TASK —
Reproduce exactly, and only, the lines below from the one containing "### What was predicted before the run?" through the one containing "Steps and rivals".

__________

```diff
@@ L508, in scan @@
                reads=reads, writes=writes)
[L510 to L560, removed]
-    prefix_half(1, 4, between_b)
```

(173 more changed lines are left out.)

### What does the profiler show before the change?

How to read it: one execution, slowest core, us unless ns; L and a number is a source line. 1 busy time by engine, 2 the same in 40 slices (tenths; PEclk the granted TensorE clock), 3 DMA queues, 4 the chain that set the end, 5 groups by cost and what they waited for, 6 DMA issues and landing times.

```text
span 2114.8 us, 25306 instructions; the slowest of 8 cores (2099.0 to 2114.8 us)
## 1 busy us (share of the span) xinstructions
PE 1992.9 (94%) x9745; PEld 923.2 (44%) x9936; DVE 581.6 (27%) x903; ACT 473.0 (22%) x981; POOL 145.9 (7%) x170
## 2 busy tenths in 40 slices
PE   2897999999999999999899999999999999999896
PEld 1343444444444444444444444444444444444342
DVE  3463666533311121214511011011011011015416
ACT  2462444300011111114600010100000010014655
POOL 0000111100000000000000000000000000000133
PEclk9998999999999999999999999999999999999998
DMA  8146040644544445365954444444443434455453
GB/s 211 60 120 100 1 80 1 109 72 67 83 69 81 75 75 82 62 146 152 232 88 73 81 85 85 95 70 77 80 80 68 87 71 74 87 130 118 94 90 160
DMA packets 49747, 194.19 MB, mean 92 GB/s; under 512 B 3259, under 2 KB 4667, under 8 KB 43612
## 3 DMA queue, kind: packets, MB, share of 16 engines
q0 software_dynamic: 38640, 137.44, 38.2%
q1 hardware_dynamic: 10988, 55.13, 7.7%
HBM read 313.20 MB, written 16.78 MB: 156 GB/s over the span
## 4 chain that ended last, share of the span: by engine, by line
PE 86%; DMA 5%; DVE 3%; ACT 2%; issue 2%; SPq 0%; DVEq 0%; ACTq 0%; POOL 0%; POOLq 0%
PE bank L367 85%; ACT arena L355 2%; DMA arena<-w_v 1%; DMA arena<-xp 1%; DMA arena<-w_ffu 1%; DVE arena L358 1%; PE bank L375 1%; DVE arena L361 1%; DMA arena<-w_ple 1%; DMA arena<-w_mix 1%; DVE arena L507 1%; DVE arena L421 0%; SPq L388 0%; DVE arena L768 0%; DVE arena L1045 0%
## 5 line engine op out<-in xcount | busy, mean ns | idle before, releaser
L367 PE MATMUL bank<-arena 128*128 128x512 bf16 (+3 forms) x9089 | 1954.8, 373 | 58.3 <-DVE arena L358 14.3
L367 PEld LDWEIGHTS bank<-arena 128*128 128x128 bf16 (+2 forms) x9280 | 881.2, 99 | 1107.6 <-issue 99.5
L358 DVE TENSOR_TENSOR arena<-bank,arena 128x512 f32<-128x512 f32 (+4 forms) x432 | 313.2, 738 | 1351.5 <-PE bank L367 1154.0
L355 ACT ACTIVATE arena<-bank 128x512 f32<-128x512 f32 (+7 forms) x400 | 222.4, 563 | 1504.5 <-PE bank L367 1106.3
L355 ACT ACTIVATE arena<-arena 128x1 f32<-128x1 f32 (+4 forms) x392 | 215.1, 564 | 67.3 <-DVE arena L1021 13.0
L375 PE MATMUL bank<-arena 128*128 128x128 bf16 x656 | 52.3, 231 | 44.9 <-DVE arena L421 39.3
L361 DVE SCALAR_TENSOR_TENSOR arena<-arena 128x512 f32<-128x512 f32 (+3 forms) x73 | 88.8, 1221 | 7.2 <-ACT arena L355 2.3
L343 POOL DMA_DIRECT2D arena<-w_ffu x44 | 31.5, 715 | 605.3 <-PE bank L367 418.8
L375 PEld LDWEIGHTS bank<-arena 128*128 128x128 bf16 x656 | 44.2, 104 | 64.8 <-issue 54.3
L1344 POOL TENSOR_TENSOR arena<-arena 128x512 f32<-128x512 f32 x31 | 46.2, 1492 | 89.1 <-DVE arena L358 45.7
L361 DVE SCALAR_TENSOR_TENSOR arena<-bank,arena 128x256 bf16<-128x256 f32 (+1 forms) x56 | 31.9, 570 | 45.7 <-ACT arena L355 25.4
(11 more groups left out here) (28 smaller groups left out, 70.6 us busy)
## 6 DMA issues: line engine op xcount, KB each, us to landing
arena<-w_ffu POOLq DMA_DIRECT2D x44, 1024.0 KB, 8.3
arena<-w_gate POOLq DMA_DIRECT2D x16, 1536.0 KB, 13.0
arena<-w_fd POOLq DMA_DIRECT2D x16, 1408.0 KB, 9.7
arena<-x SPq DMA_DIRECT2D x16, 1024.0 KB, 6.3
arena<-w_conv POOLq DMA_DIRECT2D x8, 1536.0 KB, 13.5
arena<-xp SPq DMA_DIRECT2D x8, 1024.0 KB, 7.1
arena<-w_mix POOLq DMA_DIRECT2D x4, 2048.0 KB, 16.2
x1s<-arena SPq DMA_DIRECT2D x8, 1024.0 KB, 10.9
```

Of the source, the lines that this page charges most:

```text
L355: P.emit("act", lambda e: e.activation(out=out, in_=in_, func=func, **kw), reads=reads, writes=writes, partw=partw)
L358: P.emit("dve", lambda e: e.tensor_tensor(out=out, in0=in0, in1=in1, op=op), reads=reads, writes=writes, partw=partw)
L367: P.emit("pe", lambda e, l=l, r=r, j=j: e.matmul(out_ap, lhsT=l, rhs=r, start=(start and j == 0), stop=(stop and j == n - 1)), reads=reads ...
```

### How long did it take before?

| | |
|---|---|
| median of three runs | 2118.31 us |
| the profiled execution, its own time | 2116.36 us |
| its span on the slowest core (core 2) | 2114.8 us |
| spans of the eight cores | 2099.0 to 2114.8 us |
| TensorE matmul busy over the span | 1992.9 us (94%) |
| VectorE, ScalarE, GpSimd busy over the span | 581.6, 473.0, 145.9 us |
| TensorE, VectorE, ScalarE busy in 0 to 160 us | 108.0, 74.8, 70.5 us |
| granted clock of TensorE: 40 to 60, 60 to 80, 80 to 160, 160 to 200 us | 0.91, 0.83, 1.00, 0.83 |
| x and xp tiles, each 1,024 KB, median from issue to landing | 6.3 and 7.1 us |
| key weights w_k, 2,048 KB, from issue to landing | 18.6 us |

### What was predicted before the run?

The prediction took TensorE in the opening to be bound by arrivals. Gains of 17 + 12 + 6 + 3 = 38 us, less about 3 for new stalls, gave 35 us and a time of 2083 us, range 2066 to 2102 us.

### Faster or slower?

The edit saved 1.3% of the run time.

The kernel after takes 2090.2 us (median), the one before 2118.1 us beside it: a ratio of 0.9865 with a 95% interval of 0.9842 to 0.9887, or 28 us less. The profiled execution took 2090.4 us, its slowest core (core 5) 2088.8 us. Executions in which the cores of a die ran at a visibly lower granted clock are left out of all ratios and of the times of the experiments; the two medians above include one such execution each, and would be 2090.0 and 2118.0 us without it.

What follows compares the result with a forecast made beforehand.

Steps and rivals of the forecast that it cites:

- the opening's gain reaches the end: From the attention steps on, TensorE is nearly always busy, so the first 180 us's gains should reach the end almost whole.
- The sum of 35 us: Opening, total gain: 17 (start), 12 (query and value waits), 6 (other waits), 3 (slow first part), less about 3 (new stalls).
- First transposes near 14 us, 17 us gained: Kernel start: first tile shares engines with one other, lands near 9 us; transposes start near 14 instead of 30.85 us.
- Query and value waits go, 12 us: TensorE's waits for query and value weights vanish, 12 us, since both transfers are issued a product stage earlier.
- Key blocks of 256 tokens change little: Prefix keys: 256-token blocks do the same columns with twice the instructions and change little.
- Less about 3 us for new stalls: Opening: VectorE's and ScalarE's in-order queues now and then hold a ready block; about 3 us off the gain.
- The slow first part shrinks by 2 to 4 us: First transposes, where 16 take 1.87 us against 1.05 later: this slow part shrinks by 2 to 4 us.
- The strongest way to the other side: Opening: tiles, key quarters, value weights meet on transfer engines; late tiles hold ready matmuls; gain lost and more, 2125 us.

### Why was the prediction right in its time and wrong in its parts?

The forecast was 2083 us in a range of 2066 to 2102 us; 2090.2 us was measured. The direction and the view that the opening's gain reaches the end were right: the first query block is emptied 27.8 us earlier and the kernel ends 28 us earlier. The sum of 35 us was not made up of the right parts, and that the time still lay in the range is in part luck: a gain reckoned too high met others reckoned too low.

__________

EXPECTED ANSWER —
### What was predicted before the run?

The prediction took TensorE in the opening to be bound by arrivals. Gains of 17 + 12 + 6 + 3 = 38 us, less about 3 for new stalls, gave 35 us and a time of 2083 us, range 2066 to 2102 us.

### Faster or slower?

The edit saved 1.3% of the run time.

The kernel after takes 2090.2 us (median), the one before 2118.1 us beside it: a ratio of 0.9865 with a 95% interval of 0.9842 to 0.9887, or 28 us less. The profiled execution took 2090.4 us, its slowest core (core 5) 2088.8 us. Executions in which the cores of a die ran at a visibly lower granted clock are left out of all ratios and of the times of the experiments; the two medians above include one such execution each, and would be 2090.0 and 2118.0 us without it.

What follows compares the result with a forecast made beforehand.

Steps and rivals of the forecast that it cites:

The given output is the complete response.